[Items from a dataset]

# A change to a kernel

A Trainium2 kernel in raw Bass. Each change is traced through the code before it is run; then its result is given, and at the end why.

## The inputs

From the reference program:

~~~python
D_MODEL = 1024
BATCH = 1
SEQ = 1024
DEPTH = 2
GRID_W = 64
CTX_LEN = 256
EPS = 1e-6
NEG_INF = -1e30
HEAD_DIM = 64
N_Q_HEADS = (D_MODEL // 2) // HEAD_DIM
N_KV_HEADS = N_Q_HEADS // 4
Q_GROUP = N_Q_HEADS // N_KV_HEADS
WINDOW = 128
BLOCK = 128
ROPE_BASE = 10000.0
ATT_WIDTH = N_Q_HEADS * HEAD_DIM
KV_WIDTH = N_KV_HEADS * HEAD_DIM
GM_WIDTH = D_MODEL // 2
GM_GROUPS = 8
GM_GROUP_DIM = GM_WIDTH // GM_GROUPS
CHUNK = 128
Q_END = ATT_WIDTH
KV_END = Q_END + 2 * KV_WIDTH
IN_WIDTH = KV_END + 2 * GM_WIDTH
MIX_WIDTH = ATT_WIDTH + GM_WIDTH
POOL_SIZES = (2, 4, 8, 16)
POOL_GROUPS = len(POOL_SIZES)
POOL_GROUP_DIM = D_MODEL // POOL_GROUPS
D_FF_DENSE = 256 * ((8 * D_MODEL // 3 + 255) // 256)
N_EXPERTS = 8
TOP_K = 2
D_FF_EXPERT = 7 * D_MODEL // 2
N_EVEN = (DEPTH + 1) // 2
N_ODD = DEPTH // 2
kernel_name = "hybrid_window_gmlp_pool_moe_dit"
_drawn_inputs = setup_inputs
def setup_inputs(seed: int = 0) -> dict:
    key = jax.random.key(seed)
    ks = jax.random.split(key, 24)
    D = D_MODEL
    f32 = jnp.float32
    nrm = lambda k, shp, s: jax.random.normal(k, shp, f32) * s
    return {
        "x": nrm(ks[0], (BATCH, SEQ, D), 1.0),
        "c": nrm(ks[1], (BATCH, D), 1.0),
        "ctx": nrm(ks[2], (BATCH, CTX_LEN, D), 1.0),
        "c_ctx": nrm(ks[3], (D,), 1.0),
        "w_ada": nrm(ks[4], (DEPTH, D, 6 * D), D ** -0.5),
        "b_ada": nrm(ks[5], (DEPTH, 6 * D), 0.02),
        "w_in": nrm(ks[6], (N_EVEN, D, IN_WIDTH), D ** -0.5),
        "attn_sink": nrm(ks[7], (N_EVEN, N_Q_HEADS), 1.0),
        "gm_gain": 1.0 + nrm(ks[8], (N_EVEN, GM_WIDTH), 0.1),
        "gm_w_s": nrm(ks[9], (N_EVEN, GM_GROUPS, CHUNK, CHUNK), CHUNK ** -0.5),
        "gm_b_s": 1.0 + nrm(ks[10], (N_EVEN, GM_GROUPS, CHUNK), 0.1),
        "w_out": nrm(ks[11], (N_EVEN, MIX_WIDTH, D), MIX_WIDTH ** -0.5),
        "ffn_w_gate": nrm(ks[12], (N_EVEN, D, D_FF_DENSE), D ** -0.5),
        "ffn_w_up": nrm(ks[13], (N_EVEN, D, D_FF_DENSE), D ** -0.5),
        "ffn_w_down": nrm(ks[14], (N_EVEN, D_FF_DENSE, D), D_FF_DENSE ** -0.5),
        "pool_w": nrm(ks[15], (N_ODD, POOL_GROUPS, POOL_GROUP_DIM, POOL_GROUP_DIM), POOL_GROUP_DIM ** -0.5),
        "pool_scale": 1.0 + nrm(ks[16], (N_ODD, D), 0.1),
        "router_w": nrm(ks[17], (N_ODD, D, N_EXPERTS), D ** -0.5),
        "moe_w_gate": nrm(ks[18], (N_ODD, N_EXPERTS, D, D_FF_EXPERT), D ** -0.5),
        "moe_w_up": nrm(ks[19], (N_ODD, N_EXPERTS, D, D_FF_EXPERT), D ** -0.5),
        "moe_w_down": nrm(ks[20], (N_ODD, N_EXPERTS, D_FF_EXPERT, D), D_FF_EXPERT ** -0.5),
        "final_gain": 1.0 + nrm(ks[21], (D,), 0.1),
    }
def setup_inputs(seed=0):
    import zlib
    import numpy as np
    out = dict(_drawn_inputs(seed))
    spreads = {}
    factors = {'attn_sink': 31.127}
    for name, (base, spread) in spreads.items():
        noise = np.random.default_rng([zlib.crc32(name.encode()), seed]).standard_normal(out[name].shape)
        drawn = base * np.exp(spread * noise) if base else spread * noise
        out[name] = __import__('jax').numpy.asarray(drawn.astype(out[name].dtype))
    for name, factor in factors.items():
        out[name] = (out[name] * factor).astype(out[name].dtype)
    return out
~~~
--
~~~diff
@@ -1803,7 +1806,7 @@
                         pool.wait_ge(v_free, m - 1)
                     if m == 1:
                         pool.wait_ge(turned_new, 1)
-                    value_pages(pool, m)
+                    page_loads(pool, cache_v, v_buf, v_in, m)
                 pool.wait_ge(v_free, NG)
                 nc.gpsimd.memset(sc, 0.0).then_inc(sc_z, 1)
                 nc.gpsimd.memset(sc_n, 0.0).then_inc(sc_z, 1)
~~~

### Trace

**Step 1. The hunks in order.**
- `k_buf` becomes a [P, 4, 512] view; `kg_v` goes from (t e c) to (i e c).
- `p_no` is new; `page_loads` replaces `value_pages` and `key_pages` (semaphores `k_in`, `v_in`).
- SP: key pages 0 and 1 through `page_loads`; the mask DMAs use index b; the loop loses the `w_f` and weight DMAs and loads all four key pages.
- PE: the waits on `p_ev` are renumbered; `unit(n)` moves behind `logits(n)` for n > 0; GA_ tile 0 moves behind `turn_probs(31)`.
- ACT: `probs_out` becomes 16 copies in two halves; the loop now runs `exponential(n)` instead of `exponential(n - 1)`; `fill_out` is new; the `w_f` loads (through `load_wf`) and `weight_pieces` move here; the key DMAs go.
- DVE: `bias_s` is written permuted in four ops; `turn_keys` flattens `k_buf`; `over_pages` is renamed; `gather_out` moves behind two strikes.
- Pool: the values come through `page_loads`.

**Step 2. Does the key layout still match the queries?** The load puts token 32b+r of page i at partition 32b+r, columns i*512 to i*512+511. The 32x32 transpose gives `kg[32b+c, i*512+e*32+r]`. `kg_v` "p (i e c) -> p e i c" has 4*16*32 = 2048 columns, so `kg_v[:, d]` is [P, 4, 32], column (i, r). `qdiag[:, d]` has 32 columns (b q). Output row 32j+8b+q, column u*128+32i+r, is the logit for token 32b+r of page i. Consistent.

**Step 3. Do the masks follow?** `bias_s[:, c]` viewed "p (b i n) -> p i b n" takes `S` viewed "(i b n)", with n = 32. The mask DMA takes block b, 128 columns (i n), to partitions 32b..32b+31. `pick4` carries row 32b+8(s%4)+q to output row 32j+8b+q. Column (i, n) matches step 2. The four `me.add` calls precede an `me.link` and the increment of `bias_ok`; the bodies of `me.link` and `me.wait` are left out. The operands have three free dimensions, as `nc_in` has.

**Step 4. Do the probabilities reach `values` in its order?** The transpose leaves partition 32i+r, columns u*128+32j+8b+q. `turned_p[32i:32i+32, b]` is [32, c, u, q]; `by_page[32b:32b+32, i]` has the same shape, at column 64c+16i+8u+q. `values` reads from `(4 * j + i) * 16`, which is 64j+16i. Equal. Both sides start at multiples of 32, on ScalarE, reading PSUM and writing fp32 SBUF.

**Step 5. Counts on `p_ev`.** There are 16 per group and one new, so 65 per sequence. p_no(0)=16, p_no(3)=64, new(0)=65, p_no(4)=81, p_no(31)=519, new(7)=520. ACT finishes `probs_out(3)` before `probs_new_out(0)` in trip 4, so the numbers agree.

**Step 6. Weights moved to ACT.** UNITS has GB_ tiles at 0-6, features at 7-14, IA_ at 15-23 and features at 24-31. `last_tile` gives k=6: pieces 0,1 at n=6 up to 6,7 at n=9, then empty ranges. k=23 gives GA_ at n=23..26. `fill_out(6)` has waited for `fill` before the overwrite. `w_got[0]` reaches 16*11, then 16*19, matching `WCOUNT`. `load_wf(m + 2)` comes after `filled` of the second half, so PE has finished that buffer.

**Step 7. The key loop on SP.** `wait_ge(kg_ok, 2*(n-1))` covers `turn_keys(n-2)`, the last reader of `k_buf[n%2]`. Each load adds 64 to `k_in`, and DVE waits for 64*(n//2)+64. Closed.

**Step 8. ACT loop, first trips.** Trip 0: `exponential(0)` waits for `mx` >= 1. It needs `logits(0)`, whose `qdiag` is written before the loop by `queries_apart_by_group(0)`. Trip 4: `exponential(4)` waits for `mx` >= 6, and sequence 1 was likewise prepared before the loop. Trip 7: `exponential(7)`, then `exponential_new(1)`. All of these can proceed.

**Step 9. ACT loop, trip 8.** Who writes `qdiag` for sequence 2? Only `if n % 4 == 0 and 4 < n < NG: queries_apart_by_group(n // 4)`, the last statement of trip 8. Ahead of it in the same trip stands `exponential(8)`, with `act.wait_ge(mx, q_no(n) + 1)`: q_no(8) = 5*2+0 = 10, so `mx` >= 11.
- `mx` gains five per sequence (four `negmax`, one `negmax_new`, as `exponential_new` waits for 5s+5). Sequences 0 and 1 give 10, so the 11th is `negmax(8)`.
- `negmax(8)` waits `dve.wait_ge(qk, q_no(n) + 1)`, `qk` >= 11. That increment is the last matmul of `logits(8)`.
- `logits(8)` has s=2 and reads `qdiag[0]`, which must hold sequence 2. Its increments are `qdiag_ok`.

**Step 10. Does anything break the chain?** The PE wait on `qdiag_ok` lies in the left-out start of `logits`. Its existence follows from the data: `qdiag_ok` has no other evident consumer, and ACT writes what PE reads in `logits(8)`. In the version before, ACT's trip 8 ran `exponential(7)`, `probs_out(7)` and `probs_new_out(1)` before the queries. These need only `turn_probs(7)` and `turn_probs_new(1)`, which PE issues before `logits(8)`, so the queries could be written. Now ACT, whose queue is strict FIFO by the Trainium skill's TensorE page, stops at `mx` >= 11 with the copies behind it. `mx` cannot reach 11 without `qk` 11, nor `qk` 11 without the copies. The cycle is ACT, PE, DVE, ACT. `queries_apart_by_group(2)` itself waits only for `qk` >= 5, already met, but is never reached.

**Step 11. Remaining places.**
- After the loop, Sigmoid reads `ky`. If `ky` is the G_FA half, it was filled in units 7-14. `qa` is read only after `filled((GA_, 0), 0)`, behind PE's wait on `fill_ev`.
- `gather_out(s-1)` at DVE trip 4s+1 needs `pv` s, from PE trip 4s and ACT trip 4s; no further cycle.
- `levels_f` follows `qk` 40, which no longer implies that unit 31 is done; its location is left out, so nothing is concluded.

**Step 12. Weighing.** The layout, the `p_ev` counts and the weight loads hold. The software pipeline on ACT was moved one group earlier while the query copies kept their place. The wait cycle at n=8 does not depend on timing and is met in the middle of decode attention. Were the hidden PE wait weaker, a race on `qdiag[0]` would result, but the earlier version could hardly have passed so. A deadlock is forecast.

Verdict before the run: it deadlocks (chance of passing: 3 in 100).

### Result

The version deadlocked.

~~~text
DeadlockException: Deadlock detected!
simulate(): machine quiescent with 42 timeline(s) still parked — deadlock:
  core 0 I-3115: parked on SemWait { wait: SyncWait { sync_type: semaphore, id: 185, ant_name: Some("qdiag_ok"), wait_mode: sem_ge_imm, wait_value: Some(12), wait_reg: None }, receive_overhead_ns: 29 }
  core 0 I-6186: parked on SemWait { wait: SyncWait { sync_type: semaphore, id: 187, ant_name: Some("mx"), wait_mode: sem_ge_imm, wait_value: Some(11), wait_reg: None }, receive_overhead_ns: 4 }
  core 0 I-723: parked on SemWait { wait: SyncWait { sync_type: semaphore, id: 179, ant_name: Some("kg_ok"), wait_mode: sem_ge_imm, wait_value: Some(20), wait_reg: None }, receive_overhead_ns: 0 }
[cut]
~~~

** Activity **
Using the data above, reproduce exactly the lines from the line that contains "ACT loop, trip" through the line that contains "has s=2 and", including both.

** Exercise answer **
**Step 9. ACT loop, trip 8.** Who writes `qdiag` for sequence 2? Only `if n % 4 == 0 and 4 < n < NG: queries_apart_by_group(n // 4)`, the last statement of trip 8. Ahead of it in the same trip stands `exponential(8)`, with `act.wait_ge(mx, q_no(n) + 1)`: q_no(8) = 5*2+0 = 10, so `mx` >= 11.
- `mx` gains five per sequence (four `negmax`, one `negmax_new`, as `exponential_new` waits for 5s+5). Sequences 0 and 1 give 10, so the 11th is `negmax(8)`.
- `negmax(8)` waits `dve.wait_ge(qk, q_no(n) + 1)`, `qk` >= 11. That increment is the last matmul of `logits(8)`.
- `logits(8)` has s=2 and reads `qdiag[0]`, which must hold sequence 2. Its increments are `qdiag_ok`.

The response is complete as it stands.